◆ How to complete this task
Lines below containing the word "reference" should be copied out.

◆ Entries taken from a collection

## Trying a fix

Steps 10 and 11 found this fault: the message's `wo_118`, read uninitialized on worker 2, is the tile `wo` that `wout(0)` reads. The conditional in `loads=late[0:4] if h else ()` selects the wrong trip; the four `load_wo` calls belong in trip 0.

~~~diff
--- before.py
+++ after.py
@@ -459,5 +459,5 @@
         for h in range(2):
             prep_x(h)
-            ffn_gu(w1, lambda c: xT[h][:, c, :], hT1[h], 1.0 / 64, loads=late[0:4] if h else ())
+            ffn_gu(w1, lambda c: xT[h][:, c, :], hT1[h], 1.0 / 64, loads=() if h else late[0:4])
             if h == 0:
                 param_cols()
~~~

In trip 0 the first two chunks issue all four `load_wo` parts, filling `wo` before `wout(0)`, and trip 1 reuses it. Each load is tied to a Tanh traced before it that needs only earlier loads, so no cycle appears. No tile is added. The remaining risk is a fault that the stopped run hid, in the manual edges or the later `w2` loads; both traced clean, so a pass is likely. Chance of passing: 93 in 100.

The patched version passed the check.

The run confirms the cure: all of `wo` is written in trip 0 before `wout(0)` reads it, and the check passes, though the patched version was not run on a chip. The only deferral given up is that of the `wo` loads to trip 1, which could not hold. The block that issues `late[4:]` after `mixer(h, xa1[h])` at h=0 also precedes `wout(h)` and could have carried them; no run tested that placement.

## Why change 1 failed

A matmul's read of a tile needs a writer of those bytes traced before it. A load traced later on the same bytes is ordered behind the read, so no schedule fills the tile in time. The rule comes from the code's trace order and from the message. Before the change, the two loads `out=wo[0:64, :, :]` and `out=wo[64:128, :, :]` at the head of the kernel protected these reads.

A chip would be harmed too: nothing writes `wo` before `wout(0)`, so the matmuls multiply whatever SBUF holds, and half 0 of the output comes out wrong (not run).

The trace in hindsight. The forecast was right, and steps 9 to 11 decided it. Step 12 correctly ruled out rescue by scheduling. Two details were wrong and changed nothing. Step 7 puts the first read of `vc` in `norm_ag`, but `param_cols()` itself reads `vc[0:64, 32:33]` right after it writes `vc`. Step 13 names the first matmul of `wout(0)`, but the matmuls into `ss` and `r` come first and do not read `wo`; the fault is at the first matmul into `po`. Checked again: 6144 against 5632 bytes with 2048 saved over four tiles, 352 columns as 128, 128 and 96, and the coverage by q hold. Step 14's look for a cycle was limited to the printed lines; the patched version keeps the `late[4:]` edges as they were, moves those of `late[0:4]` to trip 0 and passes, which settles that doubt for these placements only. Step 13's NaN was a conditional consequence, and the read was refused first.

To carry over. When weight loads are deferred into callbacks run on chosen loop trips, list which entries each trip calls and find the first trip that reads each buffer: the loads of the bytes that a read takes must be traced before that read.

==

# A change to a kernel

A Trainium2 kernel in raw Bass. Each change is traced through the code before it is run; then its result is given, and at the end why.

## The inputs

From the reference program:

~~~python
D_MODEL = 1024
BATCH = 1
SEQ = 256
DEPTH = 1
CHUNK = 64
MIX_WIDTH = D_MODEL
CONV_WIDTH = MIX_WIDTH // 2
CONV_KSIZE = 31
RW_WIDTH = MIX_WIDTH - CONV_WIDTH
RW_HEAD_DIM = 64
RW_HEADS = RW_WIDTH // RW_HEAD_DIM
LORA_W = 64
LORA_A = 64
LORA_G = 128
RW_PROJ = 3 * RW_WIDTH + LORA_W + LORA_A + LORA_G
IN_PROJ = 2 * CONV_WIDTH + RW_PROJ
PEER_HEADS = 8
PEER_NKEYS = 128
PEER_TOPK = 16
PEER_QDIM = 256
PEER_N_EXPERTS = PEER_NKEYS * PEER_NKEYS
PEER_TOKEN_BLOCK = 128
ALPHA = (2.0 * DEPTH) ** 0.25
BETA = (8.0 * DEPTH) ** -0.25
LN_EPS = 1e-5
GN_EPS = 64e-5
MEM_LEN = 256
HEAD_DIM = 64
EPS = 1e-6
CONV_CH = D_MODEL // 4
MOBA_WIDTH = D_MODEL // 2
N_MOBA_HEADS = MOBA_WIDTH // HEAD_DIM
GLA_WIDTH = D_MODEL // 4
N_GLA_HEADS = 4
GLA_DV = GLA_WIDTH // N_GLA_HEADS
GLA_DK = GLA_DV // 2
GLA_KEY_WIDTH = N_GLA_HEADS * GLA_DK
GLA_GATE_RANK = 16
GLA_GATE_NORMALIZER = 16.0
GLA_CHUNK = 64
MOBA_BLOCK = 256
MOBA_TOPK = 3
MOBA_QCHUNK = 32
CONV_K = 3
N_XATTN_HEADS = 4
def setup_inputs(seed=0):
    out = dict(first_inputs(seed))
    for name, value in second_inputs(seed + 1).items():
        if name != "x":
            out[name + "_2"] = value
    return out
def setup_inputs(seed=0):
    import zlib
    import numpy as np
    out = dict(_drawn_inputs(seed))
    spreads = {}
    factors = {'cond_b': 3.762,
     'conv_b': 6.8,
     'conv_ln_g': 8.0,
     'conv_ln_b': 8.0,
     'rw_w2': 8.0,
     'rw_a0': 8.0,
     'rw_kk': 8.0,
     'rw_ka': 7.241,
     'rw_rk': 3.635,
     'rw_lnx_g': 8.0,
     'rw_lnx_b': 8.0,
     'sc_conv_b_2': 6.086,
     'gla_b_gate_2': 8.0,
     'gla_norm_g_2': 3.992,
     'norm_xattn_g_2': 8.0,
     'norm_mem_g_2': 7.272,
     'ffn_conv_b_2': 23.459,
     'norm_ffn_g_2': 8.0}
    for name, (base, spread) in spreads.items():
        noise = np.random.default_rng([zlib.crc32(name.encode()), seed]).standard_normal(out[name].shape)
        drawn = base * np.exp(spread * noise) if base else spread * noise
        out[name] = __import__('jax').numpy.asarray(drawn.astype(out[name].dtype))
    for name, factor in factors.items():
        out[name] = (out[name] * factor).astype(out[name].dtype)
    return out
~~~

--

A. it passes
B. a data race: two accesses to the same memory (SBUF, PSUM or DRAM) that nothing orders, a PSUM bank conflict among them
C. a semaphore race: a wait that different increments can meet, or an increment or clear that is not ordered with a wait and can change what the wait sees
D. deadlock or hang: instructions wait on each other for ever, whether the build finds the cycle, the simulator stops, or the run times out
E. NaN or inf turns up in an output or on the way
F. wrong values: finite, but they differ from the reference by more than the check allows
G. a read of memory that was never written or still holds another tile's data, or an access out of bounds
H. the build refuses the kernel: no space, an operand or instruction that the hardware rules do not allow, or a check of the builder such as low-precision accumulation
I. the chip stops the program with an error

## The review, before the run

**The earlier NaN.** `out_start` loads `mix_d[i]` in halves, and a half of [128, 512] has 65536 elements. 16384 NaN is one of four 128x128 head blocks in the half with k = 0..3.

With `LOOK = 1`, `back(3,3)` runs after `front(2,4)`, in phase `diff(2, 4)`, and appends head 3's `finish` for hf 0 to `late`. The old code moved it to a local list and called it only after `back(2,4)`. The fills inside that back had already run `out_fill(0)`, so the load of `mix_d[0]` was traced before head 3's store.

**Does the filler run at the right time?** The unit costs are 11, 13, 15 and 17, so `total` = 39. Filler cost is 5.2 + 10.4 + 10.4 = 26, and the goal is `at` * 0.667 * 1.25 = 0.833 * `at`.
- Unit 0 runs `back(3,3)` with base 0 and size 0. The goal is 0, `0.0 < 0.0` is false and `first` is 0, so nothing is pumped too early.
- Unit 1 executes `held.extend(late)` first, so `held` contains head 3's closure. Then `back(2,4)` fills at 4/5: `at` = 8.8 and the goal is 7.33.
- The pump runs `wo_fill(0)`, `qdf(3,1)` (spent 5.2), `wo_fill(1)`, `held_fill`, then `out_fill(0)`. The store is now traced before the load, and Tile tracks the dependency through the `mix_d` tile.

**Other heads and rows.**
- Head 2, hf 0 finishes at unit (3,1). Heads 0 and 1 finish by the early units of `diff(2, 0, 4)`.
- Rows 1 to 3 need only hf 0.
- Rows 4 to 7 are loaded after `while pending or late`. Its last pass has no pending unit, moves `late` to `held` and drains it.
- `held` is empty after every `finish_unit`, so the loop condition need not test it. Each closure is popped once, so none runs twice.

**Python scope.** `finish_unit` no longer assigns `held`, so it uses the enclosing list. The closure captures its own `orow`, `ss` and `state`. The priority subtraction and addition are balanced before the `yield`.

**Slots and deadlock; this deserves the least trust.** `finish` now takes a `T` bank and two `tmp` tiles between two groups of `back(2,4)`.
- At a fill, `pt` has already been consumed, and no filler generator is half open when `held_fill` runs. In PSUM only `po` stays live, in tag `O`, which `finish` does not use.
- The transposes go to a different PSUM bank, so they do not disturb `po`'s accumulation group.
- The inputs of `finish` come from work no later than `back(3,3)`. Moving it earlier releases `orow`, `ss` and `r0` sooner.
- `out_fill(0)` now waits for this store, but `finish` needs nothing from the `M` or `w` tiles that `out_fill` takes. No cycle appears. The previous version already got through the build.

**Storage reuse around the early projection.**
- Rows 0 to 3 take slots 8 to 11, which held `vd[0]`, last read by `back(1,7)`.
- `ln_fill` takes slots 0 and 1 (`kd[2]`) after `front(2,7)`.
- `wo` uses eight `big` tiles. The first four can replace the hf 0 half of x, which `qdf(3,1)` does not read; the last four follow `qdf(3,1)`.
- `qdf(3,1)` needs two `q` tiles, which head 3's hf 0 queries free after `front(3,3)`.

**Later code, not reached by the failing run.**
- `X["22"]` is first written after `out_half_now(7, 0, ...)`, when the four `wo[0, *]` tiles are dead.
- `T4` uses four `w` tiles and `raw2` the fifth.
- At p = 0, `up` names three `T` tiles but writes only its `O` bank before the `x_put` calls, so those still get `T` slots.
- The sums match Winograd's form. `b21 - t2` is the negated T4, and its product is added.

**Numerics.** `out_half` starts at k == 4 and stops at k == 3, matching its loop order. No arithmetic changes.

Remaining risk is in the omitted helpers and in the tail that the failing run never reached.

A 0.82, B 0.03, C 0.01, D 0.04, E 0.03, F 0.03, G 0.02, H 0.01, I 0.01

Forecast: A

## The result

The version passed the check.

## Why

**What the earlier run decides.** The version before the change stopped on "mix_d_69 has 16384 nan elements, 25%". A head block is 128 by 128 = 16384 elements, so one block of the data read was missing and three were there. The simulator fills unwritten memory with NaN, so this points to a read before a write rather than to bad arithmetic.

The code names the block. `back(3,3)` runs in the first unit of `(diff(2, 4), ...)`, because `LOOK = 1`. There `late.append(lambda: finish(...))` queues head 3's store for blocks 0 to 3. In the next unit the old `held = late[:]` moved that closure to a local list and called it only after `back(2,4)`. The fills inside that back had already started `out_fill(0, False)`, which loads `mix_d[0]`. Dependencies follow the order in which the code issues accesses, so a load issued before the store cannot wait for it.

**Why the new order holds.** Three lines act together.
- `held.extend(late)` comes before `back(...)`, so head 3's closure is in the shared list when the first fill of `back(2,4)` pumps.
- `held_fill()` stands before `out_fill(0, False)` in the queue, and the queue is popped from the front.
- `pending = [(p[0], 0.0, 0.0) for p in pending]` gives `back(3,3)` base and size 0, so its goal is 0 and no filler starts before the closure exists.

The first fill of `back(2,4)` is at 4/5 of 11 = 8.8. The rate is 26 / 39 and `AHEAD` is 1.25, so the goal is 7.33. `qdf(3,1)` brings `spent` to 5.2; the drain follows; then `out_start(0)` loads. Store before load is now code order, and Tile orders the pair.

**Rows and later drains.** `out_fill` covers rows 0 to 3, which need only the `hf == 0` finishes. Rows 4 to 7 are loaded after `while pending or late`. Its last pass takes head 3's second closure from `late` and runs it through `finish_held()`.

◆ Answer to the exercise
From the reference program:
F. wrong values: finite, but they differ from the reference by more than the check allows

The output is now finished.